** Provided entries follows **

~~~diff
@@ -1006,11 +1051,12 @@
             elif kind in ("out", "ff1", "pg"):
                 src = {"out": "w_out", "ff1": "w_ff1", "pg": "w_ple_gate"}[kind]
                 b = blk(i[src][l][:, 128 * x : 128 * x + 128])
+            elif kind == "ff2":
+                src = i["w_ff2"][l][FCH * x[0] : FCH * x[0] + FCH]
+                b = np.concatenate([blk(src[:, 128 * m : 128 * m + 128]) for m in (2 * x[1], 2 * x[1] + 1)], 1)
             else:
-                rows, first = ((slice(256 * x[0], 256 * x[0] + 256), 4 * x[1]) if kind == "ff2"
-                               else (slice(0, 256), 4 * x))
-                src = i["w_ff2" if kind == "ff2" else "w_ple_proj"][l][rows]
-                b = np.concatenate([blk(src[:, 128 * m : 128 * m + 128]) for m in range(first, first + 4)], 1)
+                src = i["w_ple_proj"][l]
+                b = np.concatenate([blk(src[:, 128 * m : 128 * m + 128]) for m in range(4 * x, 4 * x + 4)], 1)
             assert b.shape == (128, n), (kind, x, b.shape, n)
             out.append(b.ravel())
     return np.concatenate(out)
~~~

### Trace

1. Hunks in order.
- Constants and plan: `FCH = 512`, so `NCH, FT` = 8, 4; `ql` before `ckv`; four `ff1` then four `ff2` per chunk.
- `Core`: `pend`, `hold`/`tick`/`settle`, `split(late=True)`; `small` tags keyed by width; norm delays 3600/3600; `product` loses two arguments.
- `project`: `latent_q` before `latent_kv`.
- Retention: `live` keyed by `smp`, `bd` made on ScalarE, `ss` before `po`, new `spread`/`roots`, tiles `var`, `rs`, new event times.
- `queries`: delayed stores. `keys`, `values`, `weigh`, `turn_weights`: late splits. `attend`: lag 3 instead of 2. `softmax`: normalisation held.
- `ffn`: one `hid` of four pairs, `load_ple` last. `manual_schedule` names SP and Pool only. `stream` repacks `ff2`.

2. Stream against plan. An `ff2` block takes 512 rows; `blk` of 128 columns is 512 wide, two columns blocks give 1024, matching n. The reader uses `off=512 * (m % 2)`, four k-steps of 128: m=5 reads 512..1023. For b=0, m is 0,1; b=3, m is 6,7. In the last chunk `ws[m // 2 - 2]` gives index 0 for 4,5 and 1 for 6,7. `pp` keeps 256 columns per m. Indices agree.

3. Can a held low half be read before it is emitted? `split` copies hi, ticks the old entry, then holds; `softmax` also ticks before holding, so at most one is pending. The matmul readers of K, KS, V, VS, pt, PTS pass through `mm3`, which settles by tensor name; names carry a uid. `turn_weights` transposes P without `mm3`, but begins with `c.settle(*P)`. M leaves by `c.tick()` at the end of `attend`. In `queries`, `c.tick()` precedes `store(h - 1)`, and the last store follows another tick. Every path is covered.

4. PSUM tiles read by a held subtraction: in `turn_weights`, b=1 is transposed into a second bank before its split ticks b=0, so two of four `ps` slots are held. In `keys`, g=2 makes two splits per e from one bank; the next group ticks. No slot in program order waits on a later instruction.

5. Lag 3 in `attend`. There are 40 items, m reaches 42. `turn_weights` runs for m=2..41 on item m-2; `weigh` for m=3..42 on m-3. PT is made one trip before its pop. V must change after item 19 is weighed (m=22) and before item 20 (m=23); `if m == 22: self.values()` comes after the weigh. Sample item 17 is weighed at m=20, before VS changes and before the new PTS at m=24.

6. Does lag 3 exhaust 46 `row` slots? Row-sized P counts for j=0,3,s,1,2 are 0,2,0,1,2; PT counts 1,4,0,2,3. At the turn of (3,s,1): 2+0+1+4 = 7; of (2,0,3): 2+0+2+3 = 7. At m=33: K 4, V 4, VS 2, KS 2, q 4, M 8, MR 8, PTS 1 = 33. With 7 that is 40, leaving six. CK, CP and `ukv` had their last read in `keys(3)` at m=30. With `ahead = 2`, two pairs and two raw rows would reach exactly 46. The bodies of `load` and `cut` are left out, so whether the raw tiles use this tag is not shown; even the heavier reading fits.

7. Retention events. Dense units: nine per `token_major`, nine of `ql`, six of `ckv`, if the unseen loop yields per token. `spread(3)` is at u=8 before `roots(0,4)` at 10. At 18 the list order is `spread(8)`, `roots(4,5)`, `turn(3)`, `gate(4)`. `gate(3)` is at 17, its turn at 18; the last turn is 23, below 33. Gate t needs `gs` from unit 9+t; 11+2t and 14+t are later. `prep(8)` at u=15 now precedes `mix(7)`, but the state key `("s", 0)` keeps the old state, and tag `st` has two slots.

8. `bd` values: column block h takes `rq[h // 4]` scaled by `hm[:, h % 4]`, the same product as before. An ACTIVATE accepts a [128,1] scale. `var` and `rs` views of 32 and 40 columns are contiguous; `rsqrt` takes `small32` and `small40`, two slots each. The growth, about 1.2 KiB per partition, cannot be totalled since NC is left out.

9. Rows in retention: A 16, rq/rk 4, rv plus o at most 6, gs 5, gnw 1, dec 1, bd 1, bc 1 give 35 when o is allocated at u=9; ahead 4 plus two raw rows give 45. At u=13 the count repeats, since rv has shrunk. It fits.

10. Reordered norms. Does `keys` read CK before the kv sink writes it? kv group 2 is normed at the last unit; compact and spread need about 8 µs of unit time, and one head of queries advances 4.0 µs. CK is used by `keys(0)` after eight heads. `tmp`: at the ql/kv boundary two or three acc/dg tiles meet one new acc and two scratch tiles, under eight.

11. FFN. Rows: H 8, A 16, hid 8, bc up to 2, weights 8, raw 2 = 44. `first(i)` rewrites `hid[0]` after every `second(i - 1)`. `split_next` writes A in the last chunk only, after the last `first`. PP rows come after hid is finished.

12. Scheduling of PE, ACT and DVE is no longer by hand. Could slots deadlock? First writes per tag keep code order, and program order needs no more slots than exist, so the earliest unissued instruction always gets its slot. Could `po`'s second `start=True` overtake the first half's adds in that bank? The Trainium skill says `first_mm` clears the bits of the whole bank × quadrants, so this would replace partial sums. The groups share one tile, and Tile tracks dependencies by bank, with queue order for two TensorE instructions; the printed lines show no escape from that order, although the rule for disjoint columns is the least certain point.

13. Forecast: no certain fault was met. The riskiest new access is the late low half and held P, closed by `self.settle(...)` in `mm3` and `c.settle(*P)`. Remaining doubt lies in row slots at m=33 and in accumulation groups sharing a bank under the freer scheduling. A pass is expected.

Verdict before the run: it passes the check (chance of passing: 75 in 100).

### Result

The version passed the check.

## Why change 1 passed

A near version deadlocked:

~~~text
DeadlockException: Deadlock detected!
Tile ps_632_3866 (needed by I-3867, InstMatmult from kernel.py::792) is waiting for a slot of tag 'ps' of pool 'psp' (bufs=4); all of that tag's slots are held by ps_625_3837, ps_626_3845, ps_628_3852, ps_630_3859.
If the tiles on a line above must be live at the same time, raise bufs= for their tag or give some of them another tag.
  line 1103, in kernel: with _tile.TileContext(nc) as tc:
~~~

** End of Provided entries **

Exercise: Copy each line of the records above that carries the word "pairs".

Exercise output:
- `ffn`: one `hid` of four pairs, `load_ple` last. `manual_schedule` names SP and Pool only. `stream` repacks `ff2`.
6. Does lag 3 exhaust 46 `row` slots? Row-sized P counts for j=0,3,s,1,2 are 0,2,0,1,2; PT counts 1,4,0,2,3. At the turn of (3,s,1): 2+0+1+4 = 7; of (2,0,3): 2+0+2+3 = 7. At m=33: K 4, V 4, VS 2, KS 2, q 4, M 8, MR 8, PTS 1 = 33. With 7 that is 40, leaving six. CK, CP and `ukv` had their last read in `keys(3)` at m=30. With `ahead = 2`, two pairs and two raw rows would reach exactly 46. The bodies of `load` and `cut` are left out, so whether the raw tiles use this tag is not shown; even the heavier reading fits.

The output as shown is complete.